WHAT IS BEING ASKED: Check each line of the records below for the string "chunked", then state how many lines contain it, with no other output.

** Opening ENTRIES SUPPLIED block **

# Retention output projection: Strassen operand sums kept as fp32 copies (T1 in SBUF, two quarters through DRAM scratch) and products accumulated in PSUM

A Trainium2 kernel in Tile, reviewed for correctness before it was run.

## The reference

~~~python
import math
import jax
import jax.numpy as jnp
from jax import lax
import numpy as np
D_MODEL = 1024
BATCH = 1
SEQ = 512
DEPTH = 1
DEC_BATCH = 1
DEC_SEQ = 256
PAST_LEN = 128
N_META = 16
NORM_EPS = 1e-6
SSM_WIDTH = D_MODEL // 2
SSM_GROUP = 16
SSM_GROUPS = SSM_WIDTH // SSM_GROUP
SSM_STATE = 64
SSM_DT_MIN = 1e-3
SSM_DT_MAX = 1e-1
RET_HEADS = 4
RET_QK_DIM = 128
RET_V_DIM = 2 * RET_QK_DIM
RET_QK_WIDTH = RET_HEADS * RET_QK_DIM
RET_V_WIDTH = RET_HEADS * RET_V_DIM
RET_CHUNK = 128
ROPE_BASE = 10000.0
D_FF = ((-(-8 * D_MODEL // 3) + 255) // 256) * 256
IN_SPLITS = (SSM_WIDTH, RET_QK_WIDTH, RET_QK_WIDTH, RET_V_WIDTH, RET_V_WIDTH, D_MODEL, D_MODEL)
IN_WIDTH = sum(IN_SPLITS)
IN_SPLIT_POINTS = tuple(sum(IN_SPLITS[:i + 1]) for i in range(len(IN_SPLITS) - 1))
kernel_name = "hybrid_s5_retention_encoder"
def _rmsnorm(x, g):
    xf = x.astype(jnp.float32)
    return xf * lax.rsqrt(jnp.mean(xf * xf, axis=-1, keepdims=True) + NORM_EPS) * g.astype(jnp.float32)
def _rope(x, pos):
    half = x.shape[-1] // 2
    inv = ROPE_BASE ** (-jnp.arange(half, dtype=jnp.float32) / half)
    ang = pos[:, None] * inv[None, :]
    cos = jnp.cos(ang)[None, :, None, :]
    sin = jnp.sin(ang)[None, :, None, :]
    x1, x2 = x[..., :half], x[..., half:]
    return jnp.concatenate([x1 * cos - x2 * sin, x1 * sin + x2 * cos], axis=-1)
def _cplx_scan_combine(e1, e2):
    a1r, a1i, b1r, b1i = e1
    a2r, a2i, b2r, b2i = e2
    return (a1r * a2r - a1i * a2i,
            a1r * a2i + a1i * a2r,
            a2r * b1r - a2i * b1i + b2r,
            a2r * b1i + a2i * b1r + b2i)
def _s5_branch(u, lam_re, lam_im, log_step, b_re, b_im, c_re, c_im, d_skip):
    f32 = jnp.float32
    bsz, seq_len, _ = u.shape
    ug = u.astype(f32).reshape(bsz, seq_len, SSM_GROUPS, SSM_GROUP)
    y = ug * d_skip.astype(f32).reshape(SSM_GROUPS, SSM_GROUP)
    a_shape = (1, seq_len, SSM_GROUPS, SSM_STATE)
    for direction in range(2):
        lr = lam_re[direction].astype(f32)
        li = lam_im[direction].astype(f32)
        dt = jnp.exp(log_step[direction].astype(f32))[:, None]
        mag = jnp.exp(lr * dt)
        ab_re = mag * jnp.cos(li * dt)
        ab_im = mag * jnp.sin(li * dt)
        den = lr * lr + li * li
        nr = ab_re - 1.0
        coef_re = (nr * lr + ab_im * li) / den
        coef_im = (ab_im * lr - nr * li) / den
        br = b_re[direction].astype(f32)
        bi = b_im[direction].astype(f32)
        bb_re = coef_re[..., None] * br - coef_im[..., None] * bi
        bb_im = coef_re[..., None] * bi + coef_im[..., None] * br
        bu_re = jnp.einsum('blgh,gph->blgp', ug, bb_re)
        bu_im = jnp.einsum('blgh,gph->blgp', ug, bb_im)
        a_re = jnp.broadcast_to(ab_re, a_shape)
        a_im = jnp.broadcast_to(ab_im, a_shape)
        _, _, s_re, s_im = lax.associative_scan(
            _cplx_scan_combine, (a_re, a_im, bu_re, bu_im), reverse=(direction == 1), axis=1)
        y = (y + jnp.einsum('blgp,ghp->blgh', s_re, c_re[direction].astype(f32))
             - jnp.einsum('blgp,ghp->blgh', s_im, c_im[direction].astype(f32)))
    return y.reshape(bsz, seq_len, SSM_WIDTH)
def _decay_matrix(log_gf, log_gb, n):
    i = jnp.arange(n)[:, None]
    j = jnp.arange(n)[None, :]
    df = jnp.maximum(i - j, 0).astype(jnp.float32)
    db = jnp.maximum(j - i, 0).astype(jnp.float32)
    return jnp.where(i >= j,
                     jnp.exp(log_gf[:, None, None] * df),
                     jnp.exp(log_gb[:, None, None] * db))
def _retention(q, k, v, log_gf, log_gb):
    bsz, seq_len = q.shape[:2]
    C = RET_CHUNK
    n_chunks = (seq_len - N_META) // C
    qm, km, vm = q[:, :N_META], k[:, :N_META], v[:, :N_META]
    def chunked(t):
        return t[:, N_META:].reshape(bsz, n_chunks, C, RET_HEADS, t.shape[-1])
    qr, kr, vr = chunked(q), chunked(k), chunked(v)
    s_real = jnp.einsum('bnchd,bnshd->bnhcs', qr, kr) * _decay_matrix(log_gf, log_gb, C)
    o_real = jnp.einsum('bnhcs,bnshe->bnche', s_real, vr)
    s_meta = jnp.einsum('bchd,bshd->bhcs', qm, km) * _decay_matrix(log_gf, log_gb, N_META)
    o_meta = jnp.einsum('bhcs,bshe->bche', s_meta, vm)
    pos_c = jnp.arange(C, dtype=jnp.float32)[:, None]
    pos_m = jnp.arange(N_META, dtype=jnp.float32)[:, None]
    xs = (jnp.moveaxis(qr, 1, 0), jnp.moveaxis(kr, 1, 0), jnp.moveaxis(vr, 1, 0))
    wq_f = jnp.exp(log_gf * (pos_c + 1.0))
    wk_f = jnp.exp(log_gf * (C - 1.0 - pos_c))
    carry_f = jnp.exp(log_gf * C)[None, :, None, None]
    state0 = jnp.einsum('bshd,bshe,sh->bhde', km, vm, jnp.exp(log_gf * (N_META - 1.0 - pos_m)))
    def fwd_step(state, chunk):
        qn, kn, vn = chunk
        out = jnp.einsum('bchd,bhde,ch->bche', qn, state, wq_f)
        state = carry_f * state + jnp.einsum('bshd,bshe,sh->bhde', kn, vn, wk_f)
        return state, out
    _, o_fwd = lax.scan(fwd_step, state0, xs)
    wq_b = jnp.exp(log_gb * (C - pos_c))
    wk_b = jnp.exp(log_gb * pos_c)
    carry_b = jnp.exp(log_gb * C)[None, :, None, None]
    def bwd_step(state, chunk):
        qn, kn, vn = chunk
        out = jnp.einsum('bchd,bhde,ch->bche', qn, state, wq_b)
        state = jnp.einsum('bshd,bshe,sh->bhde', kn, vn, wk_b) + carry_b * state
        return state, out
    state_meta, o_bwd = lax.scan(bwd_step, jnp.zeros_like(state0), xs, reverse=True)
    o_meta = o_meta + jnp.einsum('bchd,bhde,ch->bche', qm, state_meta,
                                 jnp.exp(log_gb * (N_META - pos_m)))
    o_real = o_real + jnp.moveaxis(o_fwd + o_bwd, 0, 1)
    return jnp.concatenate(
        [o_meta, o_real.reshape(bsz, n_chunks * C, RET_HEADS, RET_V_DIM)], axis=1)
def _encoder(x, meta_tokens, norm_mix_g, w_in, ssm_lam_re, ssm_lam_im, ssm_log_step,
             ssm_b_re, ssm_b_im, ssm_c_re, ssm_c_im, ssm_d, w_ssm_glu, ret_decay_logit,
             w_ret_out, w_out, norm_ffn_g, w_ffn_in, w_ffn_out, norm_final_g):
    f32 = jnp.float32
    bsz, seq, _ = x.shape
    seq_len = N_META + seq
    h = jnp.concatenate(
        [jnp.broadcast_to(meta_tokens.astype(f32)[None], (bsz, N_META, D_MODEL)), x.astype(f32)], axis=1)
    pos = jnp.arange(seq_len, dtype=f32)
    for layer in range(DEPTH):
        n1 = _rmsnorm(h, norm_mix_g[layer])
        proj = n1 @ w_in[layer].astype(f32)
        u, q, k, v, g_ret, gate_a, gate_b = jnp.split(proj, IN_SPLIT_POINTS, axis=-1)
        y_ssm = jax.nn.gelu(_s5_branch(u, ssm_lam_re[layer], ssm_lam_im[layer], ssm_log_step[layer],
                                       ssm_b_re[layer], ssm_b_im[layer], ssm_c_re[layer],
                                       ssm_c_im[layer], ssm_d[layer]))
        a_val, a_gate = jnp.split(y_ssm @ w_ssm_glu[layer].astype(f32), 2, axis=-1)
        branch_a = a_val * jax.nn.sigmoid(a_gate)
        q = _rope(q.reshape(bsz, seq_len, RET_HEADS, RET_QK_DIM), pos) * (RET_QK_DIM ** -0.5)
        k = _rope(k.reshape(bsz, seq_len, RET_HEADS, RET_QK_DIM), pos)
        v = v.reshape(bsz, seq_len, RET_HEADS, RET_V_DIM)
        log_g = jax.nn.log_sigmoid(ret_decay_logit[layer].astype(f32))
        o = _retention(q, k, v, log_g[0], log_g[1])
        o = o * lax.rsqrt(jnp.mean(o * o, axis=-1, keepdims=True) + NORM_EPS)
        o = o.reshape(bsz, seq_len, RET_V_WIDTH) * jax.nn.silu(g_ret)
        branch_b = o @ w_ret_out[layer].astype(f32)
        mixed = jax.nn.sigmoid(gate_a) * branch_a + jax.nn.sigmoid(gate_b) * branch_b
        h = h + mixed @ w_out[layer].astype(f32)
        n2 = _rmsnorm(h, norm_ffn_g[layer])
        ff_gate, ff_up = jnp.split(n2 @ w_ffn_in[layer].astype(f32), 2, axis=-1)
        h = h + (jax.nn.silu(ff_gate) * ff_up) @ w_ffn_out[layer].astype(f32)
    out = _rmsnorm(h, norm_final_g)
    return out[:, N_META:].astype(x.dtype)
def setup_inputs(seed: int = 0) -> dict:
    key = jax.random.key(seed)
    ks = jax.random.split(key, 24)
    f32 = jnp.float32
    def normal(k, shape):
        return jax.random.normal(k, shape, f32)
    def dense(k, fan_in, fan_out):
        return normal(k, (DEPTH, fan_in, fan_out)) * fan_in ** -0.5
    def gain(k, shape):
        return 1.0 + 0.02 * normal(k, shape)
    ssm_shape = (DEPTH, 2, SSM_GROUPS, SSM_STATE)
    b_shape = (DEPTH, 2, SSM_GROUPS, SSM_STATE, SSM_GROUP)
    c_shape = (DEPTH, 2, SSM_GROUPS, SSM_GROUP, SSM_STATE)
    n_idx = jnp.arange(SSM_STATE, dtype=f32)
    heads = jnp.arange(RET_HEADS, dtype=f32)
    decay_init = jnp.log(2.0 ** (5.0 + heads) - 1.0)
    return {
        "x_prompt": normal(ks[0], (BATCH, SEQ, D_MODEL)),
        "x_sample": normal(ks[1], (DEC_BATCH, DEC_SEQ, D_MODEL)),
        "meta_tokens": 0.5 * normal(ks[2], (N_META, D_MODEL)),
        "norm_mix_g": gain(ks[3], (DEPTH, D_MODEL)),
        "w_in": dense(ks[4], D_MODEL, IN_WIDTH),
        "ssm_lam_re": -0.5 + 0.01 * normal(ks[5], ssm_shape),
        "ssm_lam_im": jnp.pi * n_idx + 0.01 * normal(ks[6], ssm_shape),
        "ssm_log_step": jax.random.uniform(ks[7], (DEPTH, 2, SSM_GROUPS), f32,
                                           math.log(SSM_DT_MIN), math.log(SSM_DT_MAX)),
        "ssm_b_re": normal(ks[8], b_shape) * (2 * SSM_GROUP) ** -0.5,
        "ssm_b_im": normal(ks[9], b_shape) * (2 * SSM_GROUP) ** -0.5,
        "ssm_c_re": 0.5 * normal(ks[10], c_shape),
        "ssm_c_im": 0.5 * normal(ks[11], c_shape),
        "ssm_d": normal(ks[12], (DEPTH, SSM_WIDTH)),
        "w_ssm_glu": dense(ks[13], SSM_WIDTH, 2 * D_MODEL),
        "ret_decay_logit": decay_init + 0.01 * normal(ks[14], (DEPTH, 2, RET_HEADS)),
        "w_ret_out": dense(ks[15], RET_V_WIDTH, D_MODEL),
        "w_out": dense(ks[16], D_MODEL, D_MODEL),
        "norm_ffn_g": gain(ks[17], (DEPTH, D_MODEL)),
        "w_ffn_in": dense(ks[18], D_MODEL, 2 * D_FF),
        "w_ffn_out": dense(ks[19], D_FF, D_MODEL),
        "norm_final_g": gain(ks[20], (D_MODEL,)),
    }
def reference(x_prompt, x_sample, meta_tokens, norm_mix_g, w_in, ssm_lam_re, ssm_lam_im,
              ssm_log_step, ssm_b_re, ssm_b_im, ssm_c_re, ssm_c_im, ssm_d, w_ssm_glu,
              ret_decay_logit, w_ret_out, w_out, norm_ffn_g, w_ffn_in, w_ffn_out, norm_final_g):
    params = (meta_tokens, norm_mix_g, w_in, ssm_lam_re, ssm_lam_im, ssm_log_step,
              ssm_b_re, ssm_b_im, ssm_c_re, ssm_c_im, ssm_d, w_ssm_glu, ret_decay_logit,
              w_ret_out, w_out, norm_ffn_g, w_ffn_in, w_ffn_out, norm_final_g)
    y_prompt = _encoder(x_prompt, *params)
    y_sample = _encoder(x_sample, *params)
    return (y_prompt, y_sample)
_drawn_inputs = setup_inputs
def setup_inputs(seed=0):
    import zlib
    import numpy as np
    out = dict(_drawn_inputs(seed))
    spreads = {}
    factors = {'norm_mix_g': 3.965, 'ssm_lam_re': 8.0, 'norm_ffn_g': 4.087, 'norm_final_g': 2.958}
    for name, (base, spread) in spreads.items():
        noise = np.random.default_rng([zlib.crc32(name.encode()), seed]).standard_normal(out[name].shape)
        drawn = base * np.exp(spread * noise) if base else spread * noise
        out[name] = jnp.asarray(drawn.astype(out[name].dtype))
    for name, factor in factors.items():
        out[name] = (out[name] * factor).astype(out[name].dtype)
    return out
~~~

** Closing ENTRIES SUPPLIED block **

OUTPUT FOR THIS TASK: 2